Collected data entries
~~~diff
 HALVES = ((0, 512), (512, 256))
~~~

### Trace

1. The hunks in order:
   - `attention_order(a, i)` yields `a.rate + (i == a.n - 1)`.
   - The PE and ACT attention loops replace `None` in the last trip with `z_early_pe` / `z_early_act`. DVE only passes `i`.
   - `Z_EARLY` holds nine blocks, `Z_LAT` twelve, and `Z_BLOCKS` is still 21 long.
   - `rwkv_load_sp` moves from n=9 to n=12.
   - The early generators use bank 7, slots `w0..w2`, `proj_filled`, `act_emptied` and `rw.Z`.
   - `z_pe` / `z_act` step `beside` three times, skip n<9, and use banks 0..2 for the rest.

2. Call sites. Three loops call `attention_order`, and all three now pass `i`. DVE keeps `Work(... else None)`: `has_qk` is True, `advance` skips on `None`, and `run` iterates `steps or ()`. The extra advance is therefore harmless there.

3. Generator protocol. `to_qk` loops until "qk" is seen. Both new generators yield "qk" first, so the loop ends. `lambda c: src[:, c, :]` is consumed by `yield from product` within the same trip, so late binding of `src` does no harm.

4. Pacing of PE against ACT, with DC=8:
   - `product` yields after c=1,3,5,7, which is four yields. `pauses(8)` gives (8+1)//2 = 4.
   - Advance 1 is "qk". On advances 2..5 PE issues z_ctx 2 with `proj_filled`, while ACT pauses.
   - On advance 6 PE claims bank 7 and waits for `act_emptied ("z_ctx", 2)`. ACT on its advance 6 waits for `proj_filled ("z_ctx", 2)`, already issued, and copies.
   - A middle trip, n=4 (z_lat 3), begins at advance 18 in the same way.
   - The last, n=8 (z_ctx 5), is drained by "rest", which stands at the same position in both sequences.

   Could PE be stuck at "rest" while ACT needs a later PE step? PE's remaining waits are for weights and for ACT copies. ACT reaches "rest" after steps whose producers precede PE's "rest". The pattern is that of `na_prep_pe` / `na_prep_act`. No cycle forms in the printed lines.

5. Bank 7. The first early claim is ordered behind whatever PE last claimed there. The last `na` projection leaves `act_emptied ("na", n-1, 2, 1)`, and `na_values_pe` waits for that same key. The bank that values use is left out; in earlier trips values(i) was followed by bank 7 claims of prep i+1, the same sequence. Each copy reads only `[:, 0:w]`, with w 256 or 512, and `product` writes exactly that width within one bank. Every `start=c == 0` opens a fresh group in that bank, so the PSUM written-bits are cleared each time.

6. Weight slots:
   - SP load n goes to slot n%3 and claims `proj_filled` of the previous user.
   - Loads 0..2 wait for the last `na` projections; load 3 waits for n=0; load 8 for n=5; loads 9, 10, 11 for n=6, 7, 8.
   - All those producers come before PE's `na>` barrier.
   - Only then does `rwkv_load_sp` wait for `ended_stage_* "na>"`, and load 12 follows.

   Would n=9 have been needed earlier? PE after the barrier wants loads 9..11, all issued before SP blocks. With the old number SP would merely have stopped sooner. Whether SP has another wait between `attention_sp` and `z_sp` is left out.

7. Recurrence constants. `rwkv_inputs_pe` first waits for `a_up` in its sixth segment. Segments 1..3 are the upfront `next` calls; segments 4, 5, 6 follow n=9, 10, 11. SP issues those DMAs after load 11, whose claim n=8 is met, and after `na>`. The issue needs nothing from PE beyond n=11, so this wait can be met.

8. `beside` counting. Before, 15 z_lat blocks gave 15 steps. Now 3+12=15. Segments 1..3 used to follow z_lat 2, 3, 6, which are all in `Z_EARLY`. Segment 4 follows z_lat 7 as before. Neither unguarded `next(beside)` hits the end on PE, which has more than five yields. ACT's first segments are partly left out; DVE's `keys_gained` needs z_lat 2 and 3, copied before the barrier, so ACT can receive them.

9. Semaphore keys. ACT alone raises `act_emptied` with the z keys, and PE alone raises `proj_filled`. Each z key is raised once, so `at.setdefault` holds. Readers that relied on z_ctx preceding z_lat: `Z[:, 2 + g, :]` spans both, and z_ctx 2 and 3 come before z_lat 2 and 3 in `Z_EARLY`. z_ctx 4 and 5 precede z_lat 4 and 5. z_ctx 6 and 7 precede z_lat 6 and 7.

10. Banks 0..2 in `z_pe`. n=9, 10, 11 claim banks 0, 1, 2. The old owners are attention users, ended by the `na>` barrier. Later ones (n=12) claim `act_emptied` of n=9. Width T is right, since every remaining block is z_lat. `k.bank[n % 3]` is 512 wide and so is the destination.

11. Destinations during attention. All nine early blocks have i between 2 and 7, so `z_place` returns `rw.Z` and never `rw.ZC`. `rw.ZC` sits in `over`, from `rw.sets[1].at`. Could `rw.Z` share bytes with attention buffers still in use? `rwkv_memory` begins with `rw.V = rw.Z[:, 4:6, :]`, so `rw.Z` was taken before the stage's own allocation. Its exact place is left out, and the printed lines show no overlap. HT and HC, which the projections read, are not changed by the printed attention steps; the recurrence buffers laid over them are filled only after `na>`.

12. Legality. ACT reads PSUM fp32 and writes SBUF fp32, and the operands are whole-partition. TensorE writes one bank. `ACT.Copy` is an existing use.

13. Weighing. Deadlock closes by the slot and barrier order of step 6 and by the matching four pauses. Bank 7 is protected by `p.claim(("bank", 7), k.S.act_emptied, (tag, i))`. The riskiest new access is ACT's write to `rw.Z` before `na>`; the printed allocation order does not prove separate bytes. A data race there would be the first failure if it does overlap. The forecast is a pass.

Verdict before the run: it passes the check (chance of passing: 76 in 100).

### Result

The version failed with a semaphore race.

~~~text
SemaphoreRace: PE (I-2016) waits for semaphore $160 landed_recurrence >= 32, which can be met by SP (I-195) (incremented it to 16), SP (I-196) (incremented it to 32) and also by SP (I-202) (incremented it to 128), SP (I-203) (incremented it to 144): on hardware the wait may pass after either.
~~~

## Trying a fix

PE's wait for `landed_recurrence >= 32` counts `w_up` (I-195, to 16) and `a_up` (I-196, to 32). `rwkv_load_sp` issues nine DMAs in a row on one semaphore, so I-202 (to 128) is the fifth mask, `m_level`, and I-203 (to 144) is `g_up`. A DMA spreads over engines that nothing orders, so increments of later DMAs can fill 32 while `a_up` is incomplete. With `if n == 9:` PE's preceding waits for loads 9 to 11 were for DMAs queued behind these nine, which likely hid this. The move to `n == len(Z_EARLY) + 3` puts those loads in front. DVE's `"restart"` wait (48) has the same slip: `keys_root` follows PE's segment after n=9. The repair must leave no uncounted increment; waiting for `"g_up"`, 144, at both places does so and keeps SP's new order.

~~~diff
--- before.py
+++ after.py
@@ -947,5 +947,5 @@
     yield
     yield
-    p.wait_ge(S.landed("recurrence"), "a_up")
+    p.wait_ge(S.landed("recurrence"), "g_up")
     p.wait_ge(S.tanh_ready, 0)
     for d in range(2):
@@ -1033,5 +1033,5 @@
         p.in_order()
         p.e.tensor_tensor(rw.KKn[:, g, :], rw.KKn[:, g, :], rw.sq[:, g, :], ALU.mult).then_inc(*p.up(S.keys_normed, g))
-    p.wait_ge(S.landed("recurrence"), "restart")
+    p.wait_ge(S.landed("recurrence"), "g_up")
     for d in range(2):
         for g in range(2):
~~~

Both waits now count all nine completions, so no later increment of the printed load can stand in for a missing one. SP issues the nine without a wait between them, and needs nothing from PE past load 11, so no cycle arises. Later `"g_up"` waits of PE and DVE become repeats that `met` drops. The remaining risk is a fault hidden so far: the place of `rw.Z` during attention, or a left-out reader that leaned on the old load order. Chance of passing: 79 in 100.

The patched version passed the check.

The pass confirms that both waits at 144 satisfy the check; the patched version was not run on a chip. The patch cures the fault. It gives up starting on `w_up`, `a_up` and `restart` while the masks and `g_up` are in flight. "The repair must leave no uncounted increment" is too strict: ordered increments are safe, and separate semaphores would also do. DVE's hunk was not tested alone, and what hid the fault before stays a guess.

■ **Problem to work on**
Restate word for word only the lines above from the line containing "The version failed with a semaphore race." to the line containing "SemaphoreRace: PE (I-2016)", both of them included.

■ **Solved problem**
The version failed with a semaphore race.

~~~text
SemaphoreRace: PE (I-2016) waits for semaphore $160 landed_recurrence >= 32, which can be met by SP (I-195) (incremented it to 16), SP (I-196) (incremented it to 32) and also by SP (I-202) (incremented it to 128), SP (I-203) (incremented it to 144): on hardware the wait may pass after either.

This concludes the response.